For the listing that follows, give again exactly the lines from the one with "sum.** Forecast: 8" to the one with "### What to carry to other kernels", including both.

= = = = = = =

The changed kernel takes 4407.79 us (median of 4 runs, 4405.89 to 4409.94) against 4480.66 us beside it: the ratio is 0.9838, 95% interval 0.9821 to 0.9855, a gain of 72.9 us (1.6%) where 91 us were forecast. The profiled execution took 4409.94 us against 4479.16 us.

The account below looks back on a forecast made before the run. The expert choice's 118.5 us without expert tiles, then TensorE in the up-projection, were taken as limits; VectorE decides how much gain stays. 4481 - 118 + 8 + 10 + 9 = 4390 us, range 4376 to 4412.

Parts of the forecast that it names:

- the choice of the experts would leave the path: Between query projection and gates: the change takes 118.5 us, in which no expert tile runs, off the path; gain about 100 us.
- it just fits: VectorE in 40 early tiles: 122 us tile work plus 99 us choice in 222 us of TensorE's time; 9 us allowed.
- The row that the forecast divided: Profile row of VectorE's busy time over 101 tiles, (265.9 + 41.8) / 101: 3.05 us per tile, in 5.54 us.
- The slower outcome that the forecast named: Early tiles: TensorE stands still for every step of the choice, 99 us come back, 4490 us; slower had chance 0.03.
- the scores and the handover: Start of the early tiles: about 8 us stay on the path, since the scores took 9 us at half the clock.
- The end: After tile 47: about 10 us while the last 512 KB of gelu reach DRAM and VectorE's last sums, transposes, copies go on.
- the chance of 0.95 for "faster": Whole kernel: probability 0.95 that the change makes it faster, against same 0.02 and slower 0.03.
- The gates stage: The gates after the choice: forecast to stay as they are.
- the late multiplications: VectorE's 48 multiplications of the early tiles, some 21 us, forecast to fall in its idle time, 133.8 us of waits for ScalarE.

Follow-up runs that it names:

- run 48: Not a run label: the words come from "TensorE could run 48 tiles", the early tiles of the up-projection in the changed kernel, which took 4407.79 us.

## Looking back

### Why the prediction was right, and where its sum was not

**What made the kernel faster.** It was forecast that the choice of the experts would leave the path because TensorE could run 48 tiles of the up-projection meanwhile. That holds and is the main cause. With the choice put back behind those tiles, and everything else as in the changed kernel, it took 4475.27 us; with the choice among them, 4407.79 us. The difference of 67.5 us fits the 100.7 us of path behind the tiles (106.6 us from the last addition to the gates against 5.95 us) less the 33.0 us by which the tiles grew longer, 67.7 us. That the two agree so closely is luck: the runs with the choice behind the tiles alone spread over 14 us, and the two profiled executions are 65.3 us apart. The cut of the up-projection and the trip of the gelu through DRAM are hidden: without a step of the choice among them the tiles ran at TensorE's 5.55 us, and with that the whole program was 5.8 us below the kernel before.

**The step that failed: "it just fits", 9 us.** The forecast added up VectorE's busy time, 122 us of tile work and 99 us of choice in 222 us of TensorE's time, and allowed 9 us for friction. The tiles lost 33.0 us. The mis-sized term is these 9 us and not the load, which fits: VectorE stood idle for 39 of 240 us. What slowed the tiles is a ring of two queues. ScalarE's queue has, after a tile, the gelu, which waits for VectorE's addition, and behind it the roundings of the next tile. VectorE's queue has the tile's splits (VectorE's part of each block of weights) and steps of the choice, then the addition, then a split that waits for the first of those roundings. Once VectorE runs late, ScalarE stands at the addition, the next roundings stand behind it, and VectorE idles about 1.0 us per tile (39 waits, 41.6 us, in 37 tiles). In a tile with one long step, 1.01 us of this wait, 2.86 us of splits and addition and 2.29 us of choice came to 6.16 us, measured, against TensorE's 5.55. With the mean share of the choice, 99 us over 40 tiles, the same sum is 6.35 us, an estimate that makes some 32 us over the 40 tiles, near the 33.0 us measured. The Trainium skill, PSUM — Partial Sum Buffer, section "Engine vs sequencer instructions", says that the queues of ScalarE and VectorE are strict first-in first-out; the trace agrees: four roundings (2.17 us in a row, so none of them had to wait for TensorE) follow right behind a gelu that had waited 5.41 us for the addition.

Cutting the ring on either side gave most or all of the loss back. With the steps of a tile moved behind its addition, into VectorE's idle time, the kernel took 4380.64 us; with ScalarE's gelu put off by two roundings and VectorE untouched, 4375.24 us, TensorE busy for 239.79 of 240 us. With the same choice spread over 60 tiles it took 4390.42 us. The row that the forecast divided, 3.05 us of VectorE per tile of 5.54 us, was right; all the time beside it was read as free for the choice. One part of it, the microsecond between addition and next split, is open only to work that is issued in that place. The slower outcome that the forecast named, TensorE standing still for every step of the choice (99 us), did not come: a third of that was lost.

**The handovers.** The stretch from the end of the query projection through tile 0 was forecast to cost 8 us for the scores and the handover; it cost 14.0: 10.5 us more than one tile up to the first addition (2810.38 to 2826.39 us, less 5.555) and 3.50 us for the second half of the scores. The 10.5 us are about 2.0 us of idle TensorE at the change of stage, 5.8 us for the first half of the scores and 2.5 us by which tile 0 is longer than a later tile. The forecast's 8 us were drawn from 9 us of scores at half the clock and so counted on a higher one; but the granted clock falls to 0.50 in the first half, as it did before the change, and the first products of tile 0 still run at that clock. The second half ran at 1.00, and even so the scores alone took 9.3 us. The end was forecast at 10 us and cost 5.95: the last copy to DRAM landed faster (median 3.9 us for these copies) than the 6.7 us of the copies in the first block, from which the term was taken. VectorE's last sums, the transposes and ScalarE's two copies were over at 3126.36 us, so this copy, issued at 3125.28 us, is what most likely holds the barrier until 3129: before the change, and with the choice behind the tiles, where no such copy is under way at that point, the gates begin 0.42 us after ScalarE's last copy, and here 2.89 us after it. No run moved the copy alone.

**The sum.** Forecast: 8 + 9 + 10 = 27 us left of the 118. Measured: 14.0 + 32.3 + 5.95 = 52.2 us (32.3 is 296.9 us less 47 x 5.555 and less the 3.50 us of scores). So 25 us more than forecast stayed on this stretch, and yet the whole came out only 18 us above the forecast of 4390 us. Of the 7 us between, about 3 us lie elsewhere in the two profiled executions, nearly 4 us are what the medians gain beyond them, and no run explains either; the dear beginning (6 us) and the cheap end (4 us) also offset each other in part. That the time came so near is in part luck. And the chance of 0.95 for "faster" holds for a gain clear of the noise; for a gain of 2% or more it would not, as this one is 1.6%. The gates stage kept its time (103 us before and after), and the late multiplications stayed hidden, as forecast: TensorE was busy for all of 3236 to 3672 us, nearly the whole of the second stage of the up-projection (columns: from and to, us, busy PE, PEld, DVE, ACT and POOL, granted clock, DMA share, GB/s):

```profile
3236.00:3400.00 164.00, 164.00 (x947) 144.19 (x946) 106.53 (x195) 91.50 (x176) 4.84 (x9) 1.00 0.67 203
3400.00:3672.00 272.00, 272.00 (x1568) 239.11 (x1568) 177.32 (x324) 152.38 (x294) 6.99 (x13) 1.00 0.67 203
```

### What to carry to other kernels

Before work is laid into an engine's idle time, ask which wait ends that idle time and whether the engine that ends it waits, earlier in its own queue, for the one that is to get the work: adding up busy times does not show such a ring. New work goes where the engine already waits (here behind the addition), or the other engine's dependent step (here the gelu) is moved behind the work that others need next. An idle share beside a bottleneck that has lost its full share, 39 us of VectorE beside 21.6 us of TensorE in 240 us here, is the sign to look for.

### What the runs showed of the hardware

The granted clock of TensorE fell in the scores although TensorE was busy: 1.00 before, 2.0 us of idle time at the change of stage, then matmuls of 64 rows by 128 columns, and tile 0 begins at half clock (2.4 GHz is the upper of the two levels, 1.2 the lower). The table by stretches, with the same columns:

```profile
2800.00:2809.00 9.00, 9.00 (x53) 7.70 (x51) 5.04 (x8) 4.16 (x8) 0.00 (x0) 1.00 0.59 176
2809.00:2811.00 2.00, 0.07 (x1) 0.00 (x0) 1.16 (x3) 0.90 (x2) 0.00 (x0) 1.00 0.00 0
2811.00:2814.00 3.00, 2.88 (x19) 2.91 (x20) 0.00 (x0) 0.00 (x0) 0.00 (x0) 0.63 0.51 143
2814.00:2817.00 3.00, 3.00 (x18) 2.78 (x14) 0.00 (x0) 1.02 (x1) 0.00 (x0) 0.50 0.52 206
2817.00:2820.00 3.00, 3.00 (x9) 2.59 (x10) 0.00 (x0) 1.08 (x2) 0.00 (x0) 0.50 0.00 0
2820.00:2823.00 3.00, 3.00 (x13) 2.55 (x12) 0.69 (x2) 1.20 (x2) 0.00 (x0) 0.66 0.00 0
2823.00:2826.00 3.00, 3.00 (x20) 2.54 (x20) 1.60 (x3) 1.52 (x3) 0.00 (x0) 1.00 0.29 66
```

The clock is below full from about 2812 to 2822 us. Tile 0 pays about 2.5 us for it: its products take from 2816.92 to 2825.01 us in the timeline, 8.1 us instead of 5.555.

= = = = = = =

### Answer space
**The sum.** Forecast: 8 + 9 + 10 = 27 us left of the 118. Measured: 14.0 + 32.3 + 5.95 = 52.2 us (32.3 is 296.9 us less 47 x 5.555 and less the 3.50 us of scores). So 25 us more than forecast stayed on this stretch, and yet the whole came out only 18 us above the forecast of 4390 us. Of the 7 us between, about 3 us lie elsewhere in the two profiled executions, nearly 4 us are what the medians gain beyond them, and no run explains either; the dear beginning (6 us) and the cheap end (4 us) also offset each other in part. That the time came so near is in part luck. And the chance of 0.95 for "faster" holds for a gain clear of the noise; for a gain of 2% or more it would not, as this one is 1.6%. The gates stage kept its time (103 us before and after), and the late multiplications stayed hidden, as forecast: TensorE was busy for all of 3236 to 3672 us, nearly the whole of the second stage of the up-projection (columns: from and to, us, busy PE, PEld, DVE, ACT and POOL, granted clock, DMA share, GB/s):

```profile
3236.00:3400.00 164.00, 164.00 (x947) 144.19 (x946) 106.53 (x195) 91.50 (x176) 4.84 (x9) 1.00 0.67 203
3400.00:3672.00 272.00, 272.00 (x1568) 239.11 (x1568) 177.32 (x324) 152.38 (x294) 6.99 (x13) 1.00 0.67 203
```

### What to carry to other kernels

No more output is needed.